----- Supplied entries

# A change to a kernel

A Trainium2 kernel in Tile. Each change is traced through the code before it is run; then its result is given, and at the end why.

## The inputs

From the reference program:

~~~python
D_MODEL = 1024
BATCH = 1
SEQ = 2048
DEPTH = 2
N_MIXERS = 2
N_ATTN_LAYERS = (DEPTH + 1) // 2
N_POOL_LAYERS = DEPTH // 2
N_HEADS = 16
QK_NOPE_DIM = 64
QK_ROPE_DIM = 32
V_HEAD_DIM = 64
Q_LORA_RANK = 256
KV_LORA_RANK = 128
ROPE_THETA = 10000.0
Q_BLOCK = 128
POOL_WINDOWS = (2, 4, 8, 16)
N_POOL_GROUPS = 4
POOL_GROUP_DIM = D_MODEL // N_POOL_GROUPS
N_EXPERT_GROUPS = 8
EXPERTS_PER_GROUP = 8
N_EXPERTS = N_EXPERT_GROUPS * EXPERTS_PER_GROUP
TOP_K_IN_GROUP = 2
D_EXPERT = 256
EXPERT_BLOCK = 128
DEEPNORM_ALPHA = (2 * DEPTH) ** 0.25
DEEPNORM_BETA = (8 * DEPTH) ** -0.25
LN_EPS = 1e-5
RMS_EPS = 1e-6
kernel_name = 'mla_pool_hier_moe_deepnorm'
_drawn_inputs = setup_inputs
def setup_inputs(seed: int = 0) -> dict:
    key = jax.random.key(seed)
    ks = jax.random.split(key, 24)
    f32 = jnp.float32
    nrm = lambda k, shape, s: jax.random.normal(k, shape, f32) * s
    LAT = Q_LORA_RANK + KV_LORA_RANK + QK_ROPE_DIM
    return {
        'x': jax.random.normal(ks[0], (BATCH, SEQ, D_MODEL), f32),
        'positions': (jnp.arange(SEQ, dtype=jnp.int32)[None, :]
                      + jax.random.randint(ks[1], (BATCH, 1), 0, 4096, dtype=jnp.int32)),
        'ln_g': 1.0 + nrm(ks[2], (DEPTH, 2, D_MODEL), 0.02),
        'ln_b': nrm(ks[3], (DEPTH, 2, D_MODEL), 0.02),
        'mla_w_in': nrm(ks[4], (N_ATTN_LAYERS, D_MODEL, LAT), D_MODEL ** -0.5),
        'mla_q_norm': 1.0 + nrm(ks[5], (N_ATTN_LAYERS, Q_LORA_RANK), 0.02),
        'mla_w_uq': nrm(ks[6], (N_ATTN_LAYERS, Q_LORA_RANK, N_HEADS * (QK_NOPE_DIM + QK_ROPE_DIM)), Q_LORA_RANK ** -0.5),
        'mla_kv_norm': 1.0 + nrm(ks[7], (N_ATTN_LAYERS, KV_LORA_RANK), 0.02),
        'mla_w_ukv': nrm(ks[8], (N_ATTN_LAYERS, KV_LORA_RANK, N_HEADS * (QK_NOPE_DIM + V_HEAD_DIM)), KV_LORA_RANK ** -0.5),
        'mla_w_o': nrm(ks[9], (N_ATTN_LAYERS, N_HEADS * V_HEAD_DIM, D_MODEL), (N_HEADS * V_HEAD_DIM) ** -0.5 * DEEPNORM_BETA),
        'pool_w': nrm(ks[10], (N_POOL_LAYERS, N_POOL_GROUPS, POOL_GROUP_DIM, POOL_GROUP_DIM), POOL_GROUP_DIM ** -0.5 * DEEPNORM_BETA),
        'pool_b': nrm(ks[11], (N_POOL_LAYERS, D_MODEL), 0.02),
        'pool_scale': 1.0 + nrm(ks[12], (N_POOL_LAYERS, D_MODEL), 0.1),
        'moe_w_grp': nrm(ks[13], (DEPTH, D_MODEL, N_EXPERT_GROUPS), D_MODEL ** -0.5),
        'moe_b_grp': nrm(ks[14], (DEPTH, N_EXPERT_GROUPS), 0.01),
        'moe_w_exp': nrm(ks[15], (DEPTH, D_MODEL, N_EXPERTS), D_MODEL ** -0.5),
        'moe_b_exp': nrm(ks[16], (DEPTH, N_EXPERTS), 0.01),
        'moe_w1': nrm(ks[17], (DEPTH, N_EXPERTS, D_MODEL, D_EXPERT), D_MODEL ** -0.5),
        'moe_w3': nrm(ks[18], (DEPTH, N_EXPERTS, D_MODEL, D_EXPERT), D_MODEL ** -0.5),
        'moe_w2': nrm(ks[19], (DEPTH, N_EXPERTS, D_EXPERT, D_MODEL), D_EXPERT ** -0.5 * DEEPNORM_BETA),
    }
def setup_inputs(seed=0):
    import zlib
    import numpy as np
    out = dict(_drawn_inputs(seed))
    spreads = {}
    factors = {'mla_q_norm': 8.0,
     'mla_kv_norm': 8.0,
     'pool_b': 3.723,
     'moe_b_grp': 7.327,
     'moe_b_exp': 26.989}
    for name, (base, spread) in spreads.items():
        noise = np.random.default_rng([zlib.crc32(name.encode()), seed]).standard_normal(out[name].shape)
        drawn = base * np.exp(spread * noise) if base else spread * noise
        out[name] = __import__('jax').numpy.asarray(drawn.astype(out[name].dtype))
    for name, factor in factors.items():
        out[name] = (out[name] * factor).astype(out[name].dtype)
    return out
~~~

----------
----- Supplied entries

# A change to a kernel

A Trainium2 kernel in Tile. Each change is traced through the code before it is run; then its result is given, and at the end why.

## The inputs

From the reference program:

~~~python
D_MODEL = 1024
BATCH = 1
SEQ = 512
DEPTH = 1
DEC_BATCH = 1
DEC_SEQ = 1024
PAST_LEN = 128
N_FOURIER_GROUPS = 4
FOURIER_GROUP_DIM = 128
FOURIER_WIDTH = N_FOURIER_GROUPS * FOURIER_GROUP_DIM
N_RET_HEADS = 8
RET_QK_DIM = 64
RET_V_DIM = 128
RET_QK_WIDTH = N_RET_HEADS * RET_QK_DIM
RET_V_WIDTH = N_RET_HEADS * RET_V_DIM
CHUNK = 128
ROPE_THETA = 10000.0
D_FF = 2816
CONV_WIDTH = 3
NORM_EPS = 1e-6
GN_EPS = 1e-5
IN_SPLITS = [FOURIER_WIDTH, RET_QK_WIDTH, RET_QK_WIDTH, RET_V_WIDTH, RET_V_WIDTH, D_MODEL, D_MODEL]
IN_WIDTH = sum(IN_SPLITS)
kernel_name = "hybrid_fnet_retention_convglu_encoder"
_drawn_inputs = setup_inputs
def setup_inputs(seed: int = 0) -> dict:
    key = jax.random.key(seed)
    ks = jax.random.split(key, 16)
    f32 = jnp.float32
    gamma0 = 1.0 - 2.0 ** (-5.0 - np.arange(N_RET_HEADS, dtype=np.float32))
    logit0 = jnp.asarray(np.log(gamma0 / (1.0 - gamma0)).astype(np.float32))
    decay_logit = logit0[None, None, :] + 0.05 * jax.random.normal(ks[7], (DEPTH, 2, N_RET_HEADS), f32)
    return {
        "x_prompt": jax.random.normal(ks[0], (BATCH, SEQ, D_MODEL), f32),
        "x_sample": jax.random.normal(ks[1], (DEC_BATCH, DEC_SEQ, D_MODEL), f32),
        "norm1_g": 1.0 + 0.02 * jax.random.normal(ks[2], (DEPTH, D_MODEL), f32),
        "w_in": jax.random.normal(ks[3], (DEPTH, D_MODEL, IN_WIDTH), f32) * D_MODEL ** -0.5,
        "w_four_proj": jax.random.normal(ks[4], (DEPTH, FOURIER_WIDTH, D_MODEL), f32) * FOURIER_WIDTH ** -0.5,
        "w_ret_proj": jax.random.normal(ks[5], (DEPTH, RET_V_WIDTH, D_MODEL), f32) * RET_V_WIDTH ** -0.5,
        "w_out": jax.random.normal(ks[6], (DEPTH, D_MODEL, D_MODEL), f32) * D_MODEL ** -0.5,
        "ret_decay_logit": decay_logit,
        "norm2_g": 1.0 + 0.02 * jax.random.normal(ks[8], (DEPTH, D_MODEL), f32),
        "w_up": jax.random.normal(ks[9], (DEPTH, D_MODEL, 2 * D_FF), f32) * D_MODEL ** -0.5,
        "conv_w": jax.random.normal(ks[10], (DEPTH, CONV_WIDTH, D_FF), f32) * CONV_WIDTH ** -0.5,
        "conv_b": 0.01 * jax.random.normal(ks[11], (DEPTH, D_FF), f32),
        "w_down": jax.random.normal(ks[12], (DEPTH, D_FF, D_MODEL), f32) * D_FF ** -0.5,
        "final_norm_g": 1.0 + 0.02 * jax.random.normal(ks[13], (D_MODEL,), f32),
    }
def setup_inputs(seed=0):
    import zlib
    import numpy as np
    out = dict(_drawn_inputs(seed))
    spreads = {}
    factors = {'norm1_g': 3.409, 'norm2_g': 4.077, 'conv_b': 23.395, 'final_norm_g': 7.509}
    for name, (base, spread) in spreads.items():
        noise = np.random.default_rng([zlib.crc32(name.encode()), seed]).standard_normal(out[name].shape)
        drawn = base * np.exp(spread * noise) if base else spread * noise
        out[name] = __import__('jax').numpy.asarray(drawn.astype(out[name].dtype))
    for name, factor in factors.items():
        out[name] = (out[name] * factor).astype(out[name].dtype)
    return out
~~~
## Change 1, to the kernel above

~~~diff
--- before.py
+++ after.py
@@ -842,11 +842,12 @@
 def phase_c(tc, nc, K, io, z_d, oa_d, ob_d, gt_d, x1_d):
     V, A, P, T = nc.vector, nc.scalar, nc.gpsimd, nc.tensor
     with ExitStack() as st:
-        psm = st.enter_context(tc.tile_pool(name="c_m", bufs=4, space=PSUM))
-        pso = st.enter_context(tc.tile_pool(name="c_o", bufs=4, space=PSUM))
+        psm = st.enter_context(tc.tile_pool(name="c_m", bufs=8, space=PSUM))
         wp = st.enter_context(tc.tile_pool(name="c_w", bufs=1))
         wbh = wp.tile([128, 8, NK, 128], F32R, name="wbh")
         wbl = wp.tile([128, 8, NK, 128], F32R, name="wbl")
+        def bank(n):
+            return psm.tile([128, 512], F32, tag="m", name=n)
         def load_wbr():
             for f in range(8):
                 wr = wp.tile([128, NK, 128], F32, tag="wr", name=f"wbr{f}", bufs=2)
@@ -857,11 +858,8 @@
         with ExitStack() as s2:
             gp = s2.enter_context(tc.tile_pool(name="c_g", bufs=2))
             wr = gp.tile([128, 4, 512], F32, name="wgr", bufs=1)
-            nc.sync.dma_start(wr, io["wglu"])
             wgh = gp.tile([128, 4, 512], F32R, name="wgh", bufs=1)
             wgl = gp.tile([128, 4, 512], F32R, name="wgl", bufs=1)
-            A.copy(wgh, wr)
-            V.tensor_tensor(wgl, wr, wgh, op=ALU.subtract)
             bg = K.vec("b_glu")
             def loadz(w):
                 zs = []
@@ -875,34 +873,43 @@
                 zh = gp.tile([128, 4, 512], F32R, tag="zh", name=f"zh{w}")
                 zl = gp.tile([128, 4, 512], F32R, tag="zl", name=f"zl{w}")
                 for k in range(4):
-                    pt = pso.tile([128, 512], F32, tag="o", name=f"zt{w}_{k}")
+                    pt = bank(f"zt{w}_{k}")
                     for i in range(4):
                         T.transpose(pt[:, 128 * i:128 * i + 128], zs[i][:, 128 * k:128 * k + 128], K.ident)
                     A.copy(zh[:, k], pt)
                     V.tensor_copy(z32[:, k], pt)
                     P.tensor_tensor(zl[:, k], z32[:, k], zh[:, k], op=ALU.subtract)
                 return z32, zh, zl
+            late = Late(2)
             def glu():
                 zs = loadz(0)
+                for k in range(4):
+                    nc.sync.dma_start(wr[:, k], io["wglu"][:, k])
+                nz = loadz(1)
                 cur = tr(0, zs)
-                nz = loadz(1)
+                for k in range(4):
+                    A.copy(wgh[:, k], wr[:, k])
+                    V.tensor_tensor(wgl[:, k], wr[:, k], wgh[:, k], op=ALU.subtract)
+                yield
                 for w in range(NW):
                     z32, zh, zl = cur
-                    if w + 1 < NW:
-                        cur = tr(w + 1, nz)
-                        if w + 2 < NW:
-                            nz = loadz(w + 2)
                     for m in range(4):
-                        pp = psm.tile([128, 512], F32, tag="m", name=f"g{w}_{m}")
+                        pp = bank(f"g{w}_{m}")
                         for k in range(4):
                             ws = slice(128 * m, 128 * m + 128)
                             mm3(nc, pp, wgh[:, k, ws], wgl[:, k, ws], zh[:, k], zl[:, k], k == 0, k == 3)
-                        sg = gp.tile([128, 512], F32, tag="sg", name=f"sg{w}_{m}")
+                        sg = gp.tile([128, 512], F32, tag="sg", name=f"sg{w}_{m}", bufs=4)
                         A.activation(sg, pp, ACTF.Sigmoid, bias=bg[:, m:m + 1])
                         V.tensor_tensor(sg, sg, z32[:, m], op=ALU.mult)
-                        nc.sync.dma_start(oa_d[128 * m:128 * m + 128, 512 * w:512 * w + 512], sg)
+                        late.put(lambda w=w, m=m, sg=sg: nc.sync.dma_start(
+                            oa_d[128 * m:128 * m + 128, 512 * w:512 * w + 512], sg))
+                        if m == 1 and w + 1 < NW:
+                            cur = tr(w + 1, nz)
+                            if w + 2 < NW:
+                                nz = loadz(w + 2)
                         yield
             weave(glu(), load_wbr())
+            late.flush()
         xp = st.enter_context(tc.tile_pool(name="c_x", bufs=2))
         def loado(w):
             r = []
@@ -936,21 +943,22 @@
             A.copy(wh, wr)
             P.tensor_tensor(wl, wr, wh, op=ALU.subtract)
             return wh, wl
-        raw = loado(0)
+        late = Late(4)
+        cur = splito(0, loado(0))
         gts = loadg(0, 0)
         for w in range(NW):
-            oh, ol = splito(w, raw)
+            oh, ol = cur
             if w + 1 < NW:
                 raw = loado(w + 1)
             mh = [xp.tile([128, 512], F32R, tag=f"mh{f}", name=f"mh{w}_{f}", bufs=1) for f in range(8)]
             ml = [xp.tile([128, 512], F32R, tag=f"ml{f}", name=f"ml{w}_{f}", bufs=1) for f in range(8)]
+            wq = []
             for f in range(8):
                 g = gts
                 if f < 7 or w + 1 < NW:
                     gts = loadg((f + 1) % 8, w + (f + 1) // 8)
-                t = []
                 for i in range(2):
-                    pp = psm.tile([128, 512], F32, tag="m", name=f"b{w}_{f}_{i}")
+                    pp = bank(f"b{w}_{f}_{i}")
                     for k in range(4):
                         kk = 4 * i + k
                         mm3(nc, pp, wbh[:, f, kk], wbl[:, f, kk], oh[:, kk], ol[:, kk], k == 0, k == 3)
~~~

----------

◆ Task ◆
Copy the records above exactly, beginning at the line that contains "RMS_EPS = 1e-6" and stopping after the line that contains "(N_ATTN_LAYERS, Q_LORA_RANK, N_HEADS".

◆ Solution for this exercise ◆
RMS_EPS = 1e-6
kernel_name = 'mla_pool_hier_moe_deepnorm'
_drawn_inputs = setup_inputs
def setup_inputs(seed: int = 0) -> dict:
    key = jax.random.key(seed)
    ks = jax.random.split(key, 24)
    f32 = jnp.float32
    nrm = lambda k, shape, s: jax.random.normal(k, shape, f32) * s
    LAT = Q_LORA_RANK + KV_LORA_RANK + QK_ROPE_DIM
    return {
        'x': jax.random.normal(ks[0], (BATCH, SEQ, D_MODEL), f32),
        'positions': (jnp.arange(SEQ, dtype=jnp.int32)[None, :]
                      + jax.random.randint(ks[1], (BATCH, 1), 0, 4096, dtype=jnp.int32)),
        'ln_g': 1.0 + nrm(ks[2], (DEPTH, 2, D_MODEL), 0.02),
        'ln_b': nrm(ks[3], (DEPTH, 2, D_MODEL), 0.02),
        'mla_w_in': nrm(ks[4], (N_ATTN_LAYERS, D_MODEL, LAT), D_MODEL ** -0.5),
        'mla_q_norm': 1.0 + nrm(ks[5], (N_ATTN_LAYERS, Q_LORA_RANK), 0.02),
        'mla_w_uq': nrm(ks[6], (N_ATTN_LAYERS, Q_LORA_RANK, N_HEADS * (QK_NOPE_DIM + QK_ROPE_DIM)), Q_LORA_RANK ** -0.5),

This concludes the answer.